= THE DATA =
=== Begin Enclosure ===

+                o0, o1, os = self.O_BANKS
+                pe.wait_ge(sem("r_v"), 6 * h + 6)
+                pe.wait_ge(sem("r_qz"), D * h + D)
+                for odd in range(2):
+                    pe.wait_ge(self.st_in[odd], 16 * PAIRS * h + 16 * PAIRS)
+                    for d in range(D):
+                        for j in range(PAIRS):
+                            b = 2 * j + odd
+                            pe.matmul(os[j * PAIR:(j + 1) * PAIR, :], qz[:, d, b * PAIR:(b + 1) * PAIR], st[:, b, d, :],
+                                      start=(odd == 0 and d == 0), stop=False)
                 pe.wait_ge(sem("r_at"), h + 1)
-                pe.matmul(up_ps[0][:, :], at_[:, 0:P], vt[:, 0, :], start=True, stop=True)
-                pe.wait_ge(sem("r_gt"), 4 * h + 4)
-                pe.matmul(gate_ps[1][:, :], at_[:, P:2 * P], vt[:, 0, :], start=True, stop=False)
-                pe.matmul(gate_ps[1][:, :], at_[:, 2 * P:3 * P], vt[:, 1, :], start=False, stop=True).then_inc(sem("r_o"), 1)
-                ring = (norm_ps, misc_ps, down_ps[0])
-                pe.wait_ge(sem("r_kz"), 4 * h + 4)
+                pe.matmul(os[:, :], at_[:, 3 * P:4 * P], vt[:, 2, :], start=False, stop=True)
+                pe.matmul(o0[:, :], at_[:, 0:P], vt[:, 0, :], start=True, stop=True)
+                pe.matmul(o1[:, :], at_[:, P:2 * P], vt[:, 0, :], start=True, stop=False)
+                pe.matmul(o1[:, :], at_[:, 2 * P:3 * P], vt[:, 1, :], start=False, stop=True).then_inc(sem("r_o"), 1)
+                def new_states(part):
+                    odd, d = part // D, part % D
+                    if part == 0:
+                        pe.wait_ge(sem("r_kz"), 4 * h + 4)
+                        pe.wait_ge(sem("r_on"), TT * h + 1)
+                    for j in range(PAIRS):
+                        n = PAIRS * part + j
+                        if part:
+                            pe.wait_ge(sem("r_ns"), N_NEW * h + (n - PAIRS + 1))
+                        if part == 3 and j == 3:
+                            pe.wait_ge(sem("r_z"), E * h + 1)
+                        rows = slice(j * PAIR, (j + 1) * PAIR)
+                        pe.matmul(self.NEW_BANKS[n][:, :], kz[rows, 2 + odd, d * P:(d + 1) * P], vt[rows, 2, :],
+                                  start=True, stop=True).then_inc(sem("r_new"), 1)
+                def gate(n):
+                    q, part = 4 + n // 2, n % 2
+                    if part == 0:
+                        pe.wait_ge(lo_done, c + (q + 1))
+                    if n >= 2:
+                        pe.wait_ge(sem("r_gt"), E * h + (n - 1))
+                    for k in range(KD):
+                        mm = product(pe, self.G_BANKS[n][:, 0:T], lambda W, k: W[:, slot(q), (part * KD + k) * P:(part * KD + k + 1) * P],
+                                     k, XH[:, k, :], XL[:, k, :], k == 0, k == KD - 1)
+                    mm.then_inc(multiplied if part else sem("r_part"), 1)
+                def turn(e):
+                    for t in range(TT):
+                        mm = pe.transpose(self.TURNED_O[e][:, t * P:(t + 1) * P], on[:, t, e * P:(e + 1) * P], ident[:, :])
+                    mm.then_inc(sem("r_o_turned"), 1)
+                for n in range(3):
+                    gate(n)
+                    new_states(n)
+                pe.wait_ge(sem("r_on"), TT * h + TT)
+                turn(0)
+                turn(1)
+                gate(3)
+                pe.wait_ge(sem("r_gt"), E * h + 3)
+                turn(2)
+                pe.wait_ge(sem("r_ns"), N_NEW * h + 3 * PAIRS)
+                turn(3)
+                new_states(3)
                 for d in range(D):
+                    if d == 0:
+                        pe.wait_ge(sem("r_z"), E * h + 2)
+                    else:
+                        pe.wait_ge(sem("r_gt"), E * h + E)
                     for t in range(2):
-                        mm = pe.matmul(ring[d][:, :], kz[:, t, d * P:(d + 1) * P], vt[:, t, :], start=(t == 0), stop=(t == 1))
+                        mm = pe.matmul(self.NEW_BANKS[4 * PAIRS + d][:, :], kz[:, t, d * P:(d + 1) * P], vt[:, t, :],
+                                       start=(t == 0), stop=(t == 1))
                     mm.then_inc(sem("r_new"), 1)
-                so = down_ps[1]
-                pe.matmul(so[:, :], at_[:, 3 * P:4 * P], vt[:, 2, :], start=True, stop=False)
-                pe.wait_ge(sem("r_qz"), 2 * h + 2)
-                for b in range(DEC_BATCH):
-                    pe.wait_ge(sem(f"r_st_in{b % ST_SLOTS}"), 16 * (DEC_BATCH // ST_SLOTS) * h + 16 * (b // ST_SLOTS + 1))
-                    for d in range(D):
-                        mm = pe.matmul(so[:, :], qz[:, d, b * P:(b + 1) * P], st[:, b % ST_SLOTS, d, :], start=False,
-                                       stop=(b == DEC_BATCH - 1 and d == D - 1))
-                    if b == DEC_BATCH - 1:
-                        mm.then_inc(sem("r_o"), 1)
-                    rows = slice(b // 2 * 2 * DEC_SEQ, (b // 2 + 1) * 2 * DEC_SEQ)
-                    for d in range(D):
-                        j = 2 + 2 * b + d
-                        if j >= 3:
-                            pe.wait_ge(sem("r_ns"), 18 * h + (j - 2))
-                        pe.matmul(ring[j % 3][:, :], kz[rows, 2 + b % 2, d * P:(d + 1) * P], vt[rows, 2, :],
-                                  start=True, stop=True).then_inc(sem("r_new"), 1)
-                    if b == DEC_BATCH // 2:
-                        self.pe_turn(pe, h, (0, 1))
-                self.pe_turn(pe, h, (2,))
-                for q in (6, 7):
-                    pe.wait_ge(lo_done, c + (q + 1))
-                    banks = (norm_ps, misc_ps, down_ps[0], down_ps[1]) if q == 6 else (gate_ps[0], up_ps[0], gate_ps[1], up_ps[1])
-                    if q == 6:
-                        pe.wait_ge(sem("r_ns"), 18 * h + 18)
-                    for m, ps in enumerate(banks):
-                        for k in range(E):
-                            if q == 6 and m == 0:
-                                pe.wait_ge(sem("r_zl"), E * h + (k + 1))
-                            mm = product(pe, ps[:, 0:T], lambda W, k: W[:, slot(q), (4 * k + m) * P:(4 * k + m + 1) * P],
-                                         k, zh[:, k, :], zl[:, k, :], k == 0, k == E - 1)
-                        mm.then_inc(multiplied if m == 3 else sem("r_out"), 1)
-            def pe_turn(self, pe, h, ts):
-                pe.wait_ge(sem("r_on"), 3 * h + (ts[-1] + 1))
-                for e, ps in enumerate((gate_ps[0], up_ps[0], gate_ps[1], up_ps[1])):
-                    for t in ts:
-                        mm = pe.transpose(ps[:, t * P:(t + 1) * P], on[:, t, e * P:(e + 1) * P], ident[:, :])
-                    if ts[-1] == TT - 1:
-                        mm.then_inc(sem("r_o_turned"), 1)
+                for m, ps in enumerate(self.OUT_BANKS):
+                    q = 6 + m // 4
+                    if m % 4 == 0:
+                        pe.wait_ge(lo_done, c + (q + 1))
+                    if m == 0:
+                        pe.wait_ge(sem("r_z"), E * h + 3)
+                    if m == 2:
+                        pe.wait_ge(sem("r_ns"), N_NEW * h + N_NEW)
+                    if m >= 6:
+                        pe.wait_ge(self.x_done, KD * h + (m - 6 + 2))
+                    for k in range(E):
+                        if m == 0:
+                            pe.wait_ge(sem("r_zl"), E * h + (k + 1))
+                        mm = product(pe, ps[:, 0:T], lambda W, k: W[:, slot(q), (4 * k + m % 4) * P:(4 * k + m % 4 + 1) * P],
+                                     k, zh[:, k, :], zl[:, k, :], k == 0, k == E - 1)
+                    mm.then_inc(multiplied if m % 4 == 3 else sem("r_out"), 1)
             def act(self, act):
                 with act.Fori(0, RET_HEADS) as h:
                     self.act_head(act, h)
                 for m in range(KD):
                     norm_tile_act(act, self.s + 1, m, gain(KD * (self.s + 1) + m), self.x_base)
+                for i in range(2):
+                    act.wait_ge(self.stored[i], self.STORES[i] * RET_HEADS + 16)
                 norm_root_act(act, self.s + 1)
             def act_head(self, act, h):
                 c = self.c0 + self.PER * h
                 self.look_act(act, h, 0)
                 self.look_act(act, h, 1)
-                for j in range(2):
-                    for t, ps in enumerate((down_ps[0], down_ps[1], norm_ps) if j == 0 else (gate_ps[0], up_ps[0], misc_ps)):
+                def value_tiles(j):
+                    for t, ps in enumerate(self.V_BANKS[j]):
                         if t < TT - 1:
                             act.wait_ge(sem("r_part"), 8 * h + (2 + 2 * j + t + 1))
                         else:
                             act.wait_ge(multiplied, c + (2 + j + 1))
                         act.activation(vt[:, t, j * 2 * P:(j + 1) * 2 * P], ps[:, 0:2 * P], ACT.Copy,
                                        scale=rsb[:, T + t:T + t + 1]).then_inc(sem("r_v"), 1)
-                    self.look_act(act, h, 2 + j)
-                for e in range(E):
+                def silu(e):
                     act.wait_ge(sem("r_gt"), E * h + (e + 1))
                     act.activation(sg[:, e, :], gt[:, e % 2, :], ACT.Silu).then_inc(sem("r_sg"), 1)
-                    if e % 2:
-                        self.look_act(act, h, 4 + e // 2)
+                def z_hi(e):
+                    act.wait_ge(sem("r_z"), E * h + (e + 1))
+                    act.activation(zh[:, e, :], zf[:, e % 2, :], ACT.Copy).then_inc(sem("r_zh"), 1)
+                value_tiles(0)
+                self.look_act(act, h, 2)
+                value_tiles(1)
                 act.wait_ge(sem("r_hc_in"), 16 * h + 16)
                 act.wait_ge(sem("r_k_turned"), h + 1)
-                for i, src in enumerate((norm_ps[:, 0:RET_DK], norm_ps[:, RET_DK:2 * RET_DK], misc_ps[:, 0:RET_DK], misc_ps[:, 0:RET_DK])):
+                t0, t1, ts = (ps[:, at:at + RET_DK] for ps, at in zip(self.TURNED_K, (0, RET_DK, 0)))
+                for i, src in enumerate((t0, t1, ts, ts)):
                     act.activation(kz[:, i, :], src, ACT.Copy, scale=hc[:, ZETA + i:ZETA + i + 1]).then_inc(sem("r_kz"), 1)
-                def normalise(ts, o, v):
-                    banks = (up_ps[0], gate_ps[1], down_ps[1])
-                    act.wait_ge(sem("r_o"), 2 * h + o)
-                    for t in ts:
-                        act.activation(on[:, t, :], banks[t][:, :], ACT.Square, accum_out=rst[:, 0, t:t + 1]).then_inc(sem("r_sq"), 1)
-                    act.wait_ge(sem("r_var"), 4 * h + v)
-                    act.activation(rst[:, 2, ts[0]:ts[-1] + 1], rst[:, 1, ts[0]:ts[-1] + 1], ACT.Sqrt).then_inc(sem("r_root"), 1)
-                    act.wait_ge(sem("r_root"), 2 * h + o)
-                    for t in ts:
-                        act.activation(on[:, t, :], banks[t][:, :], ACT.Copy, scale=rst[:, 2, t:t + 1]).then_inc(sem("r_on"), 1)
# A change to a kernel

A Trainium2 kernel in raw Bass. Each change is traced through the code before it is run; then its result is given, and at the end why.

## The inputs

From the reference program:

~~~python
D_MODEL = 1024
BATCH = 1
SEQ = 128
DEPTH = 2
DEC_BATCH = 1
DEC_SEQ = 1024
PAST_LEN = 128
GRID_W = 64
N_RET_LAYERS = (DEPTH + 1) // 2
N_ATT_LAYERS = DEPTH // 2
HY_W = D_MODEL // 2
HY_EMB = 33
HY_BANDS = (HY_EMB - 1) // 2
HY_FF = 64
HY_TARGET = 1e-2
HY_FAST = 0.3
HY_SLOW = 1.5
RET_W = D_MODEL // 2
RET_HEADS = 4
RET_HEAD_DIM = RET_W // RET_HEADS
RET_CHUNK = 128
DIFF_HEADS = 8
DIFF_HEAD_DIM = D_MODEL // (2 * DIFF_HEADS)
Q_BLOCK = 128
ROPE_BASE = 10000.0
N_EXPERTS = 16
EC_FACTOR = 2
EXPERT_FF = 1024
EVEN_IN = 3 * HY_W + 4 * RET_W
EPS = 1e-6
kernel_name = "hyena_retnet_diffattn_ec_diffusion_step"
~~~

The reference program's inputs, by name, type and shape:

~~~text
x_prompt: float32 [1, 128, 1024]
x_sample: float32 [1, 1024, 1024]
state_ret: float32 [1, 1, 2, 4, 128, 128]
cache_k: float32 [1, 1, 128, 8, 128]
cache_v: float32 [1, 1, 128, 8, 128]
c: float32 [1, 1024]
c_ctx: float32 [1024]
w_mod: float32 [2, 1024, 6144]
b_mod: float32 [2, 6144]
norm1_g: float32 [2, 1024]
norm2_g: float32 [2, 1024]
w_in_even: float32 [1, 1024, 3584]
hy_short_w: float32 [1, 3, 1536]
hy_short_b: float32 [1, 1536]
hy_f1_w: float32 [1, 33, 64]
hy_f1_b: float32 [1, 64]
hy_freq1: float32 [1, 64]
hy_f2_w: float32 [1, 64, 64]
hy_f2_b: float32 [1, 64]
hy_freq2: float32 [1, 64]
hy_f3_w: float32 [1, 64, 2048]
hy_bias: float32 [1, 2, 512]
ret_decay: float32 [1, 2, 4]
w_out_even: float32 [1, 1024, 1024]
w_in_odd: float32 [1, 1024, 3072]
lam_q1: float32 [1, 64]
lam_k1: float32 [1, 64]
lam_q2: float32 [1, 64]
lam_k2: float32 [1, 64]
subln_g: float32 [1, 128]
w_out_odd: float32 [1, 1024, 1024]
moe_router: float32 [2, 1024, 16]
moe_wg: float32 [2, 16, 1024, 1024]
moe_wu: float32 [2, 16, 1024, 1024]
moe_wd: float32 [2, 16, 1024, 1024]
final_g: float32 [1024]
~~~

=== End Enclosure ===

= YOUR TASK =
Your answer should consist of the count of lines in the listing that hold the word "multiplied", with nothing else.

= WRITTEN REPLY =
4